## EXERCISE GOAL:
Find the line with "7. PE reads" in the records below. Copy it and every line after it, up to and including the line with "9. Who reads".

[Dataset items]

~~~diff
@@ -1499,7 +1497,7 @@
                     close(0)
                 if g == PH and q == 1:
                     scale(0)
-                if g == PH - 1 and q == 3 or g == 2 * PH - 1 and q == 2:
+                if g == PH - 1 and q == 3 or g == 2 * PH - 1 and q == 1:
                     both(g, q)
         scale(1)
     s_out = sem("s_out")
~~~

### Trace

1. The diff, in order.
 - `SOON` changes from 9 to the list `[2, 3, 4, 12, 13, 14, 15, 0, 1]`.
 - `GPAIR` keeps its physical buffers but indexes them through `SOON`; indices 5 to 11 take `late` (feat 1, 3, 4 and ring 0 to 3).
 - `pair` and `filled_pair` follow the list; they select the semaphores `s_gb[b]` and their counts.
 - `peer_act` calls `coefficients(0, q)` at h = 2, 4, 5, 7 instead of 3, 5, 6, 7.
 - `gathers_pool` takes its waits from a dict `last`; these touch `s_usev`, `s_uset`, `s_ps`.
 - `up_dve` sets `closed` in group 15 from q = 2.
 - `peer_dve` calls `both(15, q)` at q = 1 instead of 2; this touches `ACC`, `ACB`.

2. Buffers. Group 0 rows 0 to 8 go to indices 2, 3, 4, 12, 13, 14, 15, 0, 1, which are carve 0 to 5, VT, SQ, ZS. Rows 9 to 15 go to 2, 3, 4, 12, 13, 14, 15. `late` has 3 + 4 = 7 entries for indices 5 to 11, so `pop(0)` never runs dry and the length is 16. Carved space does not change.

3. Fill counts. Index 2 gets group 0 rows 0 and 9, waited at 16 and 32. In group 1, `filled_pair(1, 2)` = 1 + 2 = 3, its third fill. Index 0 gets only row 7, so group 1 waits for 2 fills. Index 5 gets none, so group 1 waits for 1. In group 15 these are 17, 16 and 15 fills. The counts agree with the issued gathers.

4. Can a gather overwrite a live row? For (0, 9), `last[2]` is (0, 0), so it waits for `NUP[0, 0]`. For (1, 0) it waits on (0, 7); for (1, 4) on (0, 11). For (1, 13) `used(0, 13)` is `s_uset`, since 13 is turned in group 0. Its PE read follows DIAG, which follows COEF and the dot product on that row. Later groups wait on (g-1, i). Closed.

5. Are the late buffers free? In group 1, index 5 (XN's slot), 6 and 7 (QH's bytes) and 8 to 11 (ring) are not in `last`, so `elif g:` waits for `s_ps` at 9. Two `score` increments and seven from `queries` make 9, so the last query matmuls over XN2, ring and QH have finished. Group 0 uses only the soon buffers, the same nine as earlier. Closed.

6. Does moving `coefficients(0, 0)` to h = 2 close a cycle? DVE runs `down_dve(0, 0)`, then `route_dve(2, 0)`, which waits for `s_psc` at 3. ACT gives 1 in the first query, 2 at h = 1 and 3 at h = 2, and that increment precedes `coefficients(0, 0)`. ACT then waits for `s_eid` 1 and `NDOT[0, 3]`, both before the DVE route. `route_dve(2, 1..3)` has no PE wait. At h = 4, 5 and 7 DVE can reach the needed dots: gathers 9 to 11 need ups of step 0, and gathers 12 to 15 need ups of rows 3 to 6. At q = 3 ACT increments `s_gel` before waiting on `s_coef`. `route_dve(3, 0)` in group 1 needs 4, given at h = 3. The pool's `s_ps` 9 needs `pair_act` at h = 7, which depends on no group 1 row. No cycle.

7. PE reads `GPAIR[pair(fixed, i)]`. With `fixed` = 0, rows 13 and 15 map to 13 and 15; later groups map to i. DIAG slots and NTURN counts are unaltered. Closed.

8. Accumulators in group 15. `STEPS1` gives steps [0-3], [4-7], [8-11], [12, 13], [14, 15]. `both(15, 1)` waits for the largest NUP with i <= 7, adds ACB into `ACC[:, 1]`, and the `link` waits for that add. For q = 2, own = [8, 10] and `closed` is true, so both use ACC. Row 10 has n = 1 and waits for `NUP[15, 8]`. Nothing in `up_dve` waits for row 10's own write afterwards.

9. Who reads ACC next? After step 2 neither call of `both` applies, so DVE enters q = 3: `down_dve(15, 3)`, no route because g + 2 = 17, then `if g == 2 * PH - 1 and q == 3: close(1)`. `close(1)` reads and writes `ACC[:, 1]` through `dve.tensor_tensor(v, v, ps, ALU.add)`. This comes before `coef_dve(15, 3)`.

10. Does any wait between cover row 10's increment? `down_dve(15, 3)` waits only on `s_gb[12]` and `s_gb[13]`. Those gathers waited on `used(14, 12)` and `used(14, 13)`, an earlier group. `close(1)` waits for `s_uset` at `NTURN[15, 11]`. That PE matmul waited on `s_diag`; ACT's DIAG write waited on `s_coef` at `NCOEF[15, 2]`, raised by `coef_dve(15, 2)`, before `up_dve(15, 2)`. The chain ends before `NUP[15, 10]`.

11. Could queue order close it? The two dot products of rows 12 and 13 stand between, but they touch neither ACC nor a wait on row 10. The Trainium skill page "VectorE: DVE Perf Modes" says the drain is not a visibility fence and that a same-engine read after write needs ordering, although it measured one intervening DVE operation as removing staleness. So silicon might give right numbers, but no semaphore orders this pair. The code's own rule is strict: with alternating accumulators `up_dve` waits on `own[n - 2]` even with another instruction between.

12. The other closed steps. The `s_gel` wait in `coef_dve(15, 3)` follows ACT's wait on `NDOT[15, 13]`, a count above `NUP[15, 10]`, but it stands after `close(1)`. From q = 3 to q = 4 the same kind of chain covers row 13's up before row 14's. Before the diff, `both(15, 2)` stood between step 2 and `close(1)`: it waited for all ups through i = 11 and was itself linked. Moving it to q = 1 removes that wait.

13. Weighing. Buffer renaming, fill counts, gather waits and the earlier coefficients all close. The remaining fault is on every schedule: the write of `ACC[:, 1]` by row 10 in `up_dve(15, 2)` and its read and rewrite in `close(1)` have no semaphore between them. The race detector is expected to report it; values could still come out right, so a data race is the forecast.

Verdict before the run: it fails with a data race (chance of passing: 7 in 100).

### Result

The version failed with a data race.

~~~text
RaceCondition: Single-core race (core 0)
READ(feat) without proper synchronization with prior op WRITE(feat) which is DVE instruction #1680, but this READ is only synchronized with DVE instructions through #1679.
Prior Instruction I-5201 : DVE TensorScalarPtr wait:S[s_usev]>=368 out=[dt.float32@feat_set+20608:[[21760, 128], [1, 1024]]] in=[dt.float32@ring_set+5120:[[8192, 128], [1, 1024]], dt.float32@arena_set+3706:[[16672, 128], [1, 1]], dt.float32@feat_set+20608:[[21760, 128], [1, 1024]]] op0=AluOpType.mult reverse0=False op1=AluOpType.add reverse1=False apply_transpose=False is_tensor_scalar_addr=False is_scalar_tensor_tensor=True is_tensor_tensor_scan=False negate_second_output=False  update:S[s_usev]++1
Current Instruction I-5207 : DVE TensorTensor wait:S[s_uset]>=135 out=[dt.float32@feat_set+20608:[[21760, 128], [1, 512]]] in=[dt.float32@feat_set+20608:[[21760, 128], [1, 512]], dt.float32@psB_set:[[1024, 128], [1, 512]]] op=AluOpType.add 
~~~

## RESPONSE AREA:
7. PE reads `GPAIR[pair(fixed, i)]`. With `fixed` = 0, rows 13 and 15 map to 13 and 15; later groups map to i. DIAG slots and NTURN counts are unaltered. Closed.

8. Accumulators in group 15. `STEPS1` gives steps [0-3], [4-7], [8-11], [12, 13], [14, 15]. `both(15, 1)` waits for the largest NUP with i <= 7, adds ACB into `ACC[:, 1]`, and the `link` waits for that add. For q = 2, own = [8, 10] and `closed` is true, so both use ACC. Row 10 has n = 1 and waits for `NUP[15, 8]`. Nothing in `up_dve` waits for row 10's own write afterwards.

9. Who reads ACC next? After step 2 neither call of `both` applies, so DVE enters q = 3: `down_dve(15, 3)`, no route because g + 2 = 17, then `if g == 2 * PH - 1 and q == 3: close(1)`. `close(1)` reads and writes `ACC[:, 1]` through `dve.tensor_tensor(v, v, ps, ALU.add)`. This comes before `coef_dve(15, 3)`.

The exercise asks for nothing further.